Requirement: Please quote exactly the opening lines of the data, from the first line to the one where "vb = vb.reshape(*lead, N_HEADS_B, DV_B)" appears.

Dataset records:
::::::
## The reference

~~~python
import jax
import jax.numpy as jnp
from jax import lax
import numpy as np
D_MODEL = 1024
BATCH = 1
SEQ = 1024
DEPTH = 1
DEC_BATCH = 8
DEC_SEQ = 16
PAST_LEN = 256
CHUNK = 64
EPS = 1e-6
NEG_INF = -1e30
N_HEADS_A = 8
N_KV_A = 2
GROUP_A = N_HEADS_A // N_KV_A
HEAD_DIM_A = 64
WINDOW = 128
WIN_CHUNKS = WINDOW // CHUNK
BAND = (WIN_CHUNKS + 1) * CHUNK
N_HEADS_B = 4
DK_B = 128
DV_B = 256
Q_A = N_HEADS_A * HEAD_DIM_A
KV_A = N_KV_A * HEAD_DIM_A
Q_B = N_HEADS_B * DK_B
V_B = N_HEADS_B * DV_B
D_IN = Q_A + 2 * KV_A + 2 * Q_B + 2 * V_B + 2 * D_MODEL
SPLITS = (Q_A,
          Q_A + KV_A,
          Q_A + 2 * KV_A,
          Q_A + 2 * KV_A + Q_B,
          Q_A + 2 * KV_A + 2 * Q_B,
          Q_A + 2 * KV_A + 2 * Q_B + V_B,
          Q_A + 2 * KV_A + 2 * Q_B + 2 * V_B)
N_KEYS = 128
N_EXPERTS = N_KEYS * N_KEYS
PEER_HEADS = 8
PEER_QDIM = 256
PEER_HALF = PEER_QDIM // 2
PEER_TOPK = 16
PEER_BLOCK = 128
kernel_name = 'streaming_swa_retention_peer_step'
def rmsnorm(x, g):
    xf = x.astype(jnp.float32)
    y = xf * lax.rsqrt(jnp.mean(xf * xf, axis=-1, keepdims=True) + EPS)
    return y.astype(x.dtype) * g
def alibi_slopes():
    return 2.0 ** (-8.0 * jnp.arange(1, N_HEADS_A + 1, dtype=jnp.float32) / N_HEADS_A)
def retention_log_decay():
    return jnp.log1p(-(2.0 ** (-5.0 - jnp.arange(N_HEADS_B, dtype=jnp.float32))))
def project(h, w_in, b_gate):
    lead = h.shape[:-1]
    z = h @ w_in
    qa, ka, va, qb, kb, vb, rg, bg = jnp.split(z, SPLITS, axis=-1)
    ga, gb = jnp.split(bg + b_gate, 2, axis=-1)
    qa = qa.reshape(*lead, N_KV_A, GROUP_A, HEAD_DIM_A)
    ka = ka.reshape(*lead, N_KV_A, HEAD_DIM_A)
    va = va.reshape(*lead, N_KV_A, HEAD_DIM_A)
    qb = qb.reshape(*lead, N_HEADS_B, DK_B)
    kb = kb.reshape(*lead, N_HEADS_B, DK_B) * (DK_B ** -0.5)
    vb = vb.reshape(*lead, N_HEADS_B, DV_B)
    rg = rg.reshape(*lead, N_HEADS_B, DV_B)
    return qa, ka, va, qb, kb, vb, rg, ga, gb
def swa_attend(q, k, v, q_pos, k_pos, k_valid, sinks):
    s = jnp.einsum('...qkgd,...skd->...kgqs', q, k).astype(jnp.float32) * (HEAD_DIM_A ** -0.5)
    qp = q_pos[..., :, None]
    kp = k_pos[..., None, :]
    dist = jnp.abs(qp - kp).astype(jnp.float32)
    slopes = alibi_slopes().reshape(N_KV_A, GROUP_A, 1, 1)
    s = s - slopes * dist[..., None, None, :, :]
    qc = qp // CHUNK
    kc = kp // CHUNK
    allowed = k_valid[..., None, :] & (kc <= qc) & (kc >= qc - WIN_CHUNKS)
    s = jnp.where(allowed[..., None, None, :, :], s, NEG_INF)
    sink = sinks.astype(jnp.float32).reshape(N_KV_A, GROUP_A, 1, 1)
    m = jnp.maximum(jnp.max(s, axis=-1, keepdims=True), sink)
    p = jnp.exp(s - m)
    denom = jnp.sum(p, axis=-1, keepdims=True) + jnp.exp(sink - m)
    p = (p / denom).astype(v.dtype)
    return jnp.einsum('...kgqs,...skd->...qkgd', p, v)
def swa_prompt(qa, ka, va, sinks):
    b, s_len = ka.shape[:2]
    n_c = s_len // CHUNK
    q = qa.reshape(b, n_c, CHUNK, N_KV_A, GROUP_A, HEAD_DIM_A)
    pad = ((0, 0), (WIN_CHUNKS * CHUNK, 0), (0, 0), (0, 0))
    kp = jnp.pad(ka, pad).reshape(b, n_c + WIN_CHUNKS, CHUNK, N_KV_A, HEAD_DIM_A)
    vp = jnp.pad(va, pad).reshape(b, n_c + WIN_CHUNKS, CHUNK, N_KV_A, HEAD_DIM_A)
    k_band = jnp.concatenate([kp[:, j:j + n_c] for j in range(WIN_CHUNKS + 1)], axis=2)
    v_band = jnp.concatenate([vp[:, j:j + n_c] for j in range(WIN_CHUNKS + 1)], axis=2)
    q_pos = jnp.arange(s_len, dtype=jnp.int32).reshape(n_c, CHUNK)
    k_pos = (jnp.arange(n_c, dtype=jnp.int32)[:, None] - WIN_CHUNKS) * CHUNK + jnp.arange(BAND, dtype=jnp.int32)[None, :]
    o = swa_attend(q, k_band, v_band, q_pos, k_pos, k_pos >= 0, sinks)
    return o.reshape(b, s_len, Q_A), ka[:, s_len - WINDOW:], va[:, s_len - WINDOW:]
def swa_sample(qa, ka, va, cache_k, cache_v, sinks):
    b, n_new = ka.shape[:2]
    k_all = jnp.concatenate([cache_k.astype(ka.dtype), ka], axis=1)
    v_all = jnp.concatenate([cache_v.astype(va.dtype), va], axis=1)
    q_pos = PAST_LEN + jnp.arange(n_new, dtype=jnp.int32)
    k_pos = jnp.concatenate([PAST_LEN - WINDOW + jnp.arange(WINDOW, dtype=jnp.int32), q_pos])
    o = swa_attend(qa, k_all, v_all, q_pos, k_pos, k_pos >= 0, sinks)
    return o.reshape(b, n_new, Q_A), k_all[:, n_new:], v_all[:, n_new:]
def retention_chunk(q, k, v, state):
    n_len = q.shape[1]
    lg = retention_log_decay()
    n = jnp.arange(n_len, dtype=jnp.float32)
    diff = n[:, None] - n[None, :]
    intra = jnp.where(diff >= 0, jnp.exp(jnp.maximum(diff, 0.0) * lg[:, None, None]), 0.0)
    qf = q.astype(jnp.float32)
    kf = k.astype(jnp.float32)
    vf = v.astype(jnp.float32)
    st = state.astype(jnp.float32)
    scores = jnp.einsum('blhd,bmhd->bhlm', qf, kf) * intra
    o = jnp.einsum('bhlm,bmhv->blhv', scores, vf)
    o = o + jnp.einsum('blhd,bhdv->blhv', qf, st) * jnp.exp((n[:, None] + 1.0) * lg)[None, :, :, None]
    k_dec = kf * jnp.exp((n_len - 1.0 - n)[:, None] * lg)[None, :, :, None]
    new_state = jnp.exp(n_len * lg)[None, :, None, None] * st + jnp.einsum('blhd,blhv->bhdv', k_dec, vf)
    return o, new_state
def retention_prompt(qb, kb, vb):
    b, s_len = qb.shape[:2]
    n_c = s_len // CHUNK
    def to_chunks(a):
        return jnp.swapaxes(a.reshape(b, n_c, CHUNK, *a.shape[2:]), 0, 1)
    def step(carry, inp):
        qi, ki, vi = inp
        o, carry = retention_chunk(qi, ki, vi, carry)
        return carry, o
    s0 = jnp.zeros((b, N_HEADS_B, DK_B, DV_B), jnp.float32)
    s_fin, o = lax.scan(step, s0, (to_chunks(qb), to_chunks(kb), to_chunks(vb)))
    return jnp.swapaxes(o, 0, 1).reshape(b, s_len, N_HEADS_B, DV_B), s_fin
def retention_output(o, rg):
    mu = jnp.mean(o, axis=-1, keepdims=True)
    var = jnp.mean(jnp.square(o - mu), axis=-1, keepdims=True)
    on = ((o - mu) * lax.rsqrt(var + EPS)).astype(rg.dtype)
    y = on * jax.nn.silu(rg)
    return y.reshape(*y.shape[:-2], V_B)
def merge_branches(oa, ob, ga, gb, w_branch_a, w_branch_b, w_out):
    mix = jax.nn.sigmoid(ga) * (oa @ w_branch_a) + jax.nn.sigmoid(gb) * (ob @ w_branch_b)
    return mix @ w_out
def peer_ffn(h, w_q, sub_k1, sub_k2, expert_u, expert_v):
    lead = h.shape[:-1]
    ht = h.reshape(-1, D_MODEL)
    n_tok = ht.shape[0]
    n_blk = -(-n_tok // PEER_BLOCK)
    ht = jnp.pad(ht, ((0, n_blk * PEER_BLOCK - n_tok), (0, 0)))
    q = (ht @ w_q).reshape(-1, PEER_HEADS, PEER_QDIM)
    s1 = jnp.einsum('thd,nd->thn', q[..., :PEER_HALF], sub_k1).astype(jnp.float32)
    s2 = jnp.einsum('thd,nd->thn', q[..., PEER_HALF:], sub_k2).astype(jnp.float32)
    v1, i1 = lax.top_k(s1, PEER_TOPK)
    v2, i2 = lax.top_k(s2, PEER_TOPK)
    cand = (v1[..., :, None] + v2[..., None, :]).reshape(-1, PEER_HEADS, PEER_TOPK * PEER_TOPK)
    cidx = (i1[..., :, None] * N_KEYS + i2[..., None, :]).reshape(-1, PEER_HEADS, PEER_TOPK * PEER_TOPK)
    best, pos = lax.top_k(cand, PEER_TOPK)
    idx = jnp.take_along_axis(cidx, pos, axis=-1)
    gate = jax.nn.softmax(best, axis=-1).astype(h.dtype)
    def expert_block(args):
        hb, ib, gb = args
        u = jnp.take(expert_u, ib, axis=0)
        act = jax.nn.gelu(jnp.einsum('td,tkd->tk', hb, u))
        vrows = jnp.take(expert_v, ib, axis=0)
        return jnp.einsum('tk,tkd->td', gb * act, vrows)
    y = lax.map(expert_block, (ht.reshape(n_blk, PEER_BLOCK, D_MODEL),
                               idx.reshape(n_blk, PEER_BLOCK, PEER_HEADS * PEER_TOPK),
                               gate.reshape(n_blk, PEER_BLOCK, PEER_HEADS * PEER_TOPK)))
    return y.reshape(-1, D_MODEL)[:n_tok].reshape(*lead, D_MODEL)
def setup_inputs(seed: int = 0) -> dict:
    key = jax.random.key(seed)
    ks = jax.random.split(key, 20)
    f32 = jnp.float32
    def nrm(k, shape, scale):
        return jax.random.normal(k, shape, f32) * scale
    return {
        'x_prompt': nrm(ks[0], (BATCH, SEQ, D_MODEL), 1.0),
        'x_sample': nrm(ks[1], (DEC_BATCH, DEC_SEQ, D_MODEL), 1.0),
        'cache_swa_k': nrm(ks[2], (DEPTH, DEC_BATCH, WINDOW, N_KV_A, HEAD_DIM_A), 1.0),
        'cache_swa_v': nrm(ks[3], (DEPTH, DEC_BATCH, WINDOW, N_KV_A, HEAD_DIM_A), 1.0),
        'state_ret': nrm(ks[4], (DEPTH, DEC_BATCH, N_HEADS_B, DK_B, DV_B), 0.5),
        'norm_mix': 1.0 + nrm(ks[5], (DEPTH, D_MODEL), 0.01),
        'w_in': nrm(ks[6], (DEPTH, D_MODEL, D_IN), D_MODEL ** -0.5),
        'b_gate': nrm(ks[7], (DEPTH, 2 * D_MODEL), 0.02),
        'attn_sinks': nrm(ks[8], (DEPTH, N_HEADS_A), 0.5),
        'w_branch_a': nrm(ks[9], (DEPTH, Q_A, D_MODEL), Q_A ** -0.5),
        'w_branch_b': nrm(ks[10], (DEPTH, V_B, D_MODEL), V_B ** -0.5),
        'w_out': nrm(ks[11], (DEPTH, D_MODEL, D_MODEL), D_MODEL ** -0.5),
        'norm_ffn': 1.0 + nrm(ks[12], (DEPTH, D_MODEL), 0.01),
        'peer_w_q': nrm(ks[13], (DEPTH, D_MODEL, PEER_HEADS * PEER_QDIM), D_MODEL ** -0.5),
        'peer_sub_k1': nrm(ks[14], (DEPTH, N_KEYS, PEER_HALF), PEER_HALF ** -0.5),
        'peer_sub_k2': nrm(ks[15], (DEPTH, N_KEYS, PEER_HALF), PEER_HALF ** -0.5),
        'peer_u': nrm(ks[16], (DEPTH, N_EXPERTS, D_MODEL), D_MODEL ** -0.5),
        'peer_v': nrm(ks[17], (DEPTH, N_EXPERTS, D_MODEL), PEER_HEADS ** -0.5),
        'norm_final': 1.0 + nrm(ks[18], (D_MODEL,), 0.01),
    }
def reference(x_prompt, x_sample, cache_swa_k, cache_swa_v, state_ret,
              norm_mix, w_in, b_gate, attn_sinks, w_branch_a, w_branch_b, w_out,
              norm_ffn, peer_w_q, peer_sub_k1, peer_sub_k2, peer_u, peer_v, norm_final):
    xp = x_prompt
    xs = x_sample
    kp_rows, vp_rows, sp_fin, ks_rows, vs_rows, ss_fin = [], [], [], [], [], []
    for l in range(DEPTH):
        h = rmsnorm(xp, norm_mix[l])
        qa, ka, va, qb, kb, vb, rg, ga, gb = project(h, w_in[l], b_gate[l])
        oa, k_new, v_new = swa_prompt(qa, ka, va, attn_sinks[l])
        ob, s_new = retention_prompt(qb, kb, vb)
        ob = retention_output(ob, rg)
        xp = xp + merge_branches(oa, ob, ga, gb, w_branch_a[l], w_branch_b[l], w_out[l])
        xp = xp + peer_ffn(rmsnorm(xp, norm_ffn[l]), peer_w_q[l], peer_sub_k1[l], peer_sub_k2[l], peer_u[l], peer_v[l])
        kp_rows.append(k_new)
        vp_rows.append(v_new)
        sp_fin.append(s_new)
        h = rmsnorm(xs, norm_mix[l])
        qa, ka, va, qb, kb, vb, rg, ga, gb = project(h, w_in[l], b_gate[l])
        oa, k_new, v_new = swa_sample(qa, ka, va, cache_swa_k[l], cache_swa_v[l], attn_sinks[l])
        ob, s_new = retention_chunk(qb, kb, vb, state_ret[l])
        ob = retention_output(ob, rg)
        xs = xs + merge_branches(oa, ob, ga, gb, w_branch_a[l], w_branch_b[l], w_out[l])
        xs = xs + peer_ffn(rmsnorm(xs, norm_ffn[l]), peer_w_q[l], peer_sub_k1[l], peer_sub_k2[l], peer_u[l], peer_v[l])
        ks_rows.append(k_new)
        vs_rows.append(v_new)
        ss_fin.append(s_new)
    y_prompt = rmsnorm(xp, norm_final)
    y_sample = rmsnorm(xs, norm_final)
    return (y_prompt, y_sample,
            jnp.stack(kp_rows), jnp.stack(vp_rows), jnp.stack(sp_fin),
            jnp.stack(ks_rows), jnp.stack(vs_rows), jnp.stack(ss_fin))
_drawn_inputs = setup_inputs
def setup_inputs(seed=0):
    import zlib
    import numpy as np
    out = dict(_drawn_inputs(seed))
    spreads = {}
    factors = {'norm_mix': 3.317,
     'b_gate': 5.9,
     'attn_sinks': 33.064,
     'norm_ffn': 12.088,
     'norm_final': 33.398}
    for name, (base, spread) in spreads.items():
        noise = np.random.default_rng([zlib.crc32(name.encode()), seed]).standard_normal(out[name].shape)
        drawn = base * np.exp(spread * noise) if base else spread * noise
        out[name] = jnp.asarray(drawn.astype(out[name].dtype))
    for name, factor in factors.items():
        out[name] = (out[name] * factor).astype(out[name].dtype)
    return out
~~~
::::::
Written solution:
## The reference

~~~python
import jax
import jax.numpy as jnp
from jax import lax
import numpy as np
D_MODEL = 1024
BATCH = 1
SEQ = 1024
DEPTH = 1
DEC_BATCH = 8
DEC_SEQ = 16
PAST_LEN = 256
CHUNK = 64
EPS = 1e-6
NEG_INF = -1e30
N_HEADS_A = 8
N_KV_A = 2
GROUP_A = N_HEADS_A // N_KV_A
HEAD_DIM_A = 64
WINDOW = 128
WIN_CHUNKS = WINDOW // CHUNK
BAND = (WIN_CHUNKS + 1) * CHUNK
N_HEADS_B = 4
DK_B = 128
DV_B = 256
Q_A = N_HEADS_A * HEAD_DIM_A
KV_A = N_KV_A * HEAD_DIM_A
Q_B = N_HEADS_B * DK_B
V_B = N_HEADS_B * DV_B
D_IN = Q_A + 2 * KV_A + 2 * Q_B + 2 * V_B + 2 * D_MODEL
SPLITS = (Q_A,
          Q_A + KV_A,
          Q_A + 2 * KV_A,
          Q_A + 2 * KV_A + Q_B,
          Q_A + 2 * KV_A + 2 * Q_B,
          Q_A + 2 * KV_A + 2 * Q_B + V_B,
          Q_A + 2 * KV_A + 2 * Q_B + 2 * V_B)
N_KEYS = 128
N_EXPERTS = N_KEYS * N_KEYS
PEER_HEADS = 8
PEER_QDIM = 256
PEER_HALF = PEER_QDIM // 2
PEER_TOPK = 16
PEER_BLOCK = 128
kernel_name = 'streaming_swa_retention_peer_step'
def rmsnorm(x, g):
    xf = x.astype(jnp.float32)
    y = xf * lax.rsqrt(jnp.mean(xf * xf, axis=-1, keepdims=True) + EPS)
    return y.astype(x.dtype) * g
def alibi_slopes():
    return 2.0 ** (-8.0 * jnp.arange(1, N_HEADS_A + 1, dtype=jnp.float32) / N_HEADS_A)
def retention_log_decay():
    return jnp.log1p(-(2.0 ** (-5.0 - jnp.arange(N_HEADS_B, dtype=jnp.float32))))
def project(h, w_in, b_gate):
    lead = h.shape[:-1]
    z = h @ w_in
    qa, ka, va, qb, kb, vb, rg, bg = jnp.split(z, SPLITS, axis=-1)
    ga, gb = jnp.split(bg + b_gate, 2, axis=-1)
    qa = qa.reshape(*lead, N_KV_A, GROUP_A, HEAD_DIM_A)
    ka = ka.reshape(*lead, N_KV_A, HEAD_DIM_A)
    va = va.reshape(*lead, N_KV_A, HEAD_DIM_A)
    qb = qb.reshape(*lead, N_HEADS_B, DK_B)
    kb = kb.reshape(*lead, N_HEADS_B, DK_B) * (DK_B ** -0.5)
    vb = vb.reshape(*lead, N_HEADS_B, DV_B)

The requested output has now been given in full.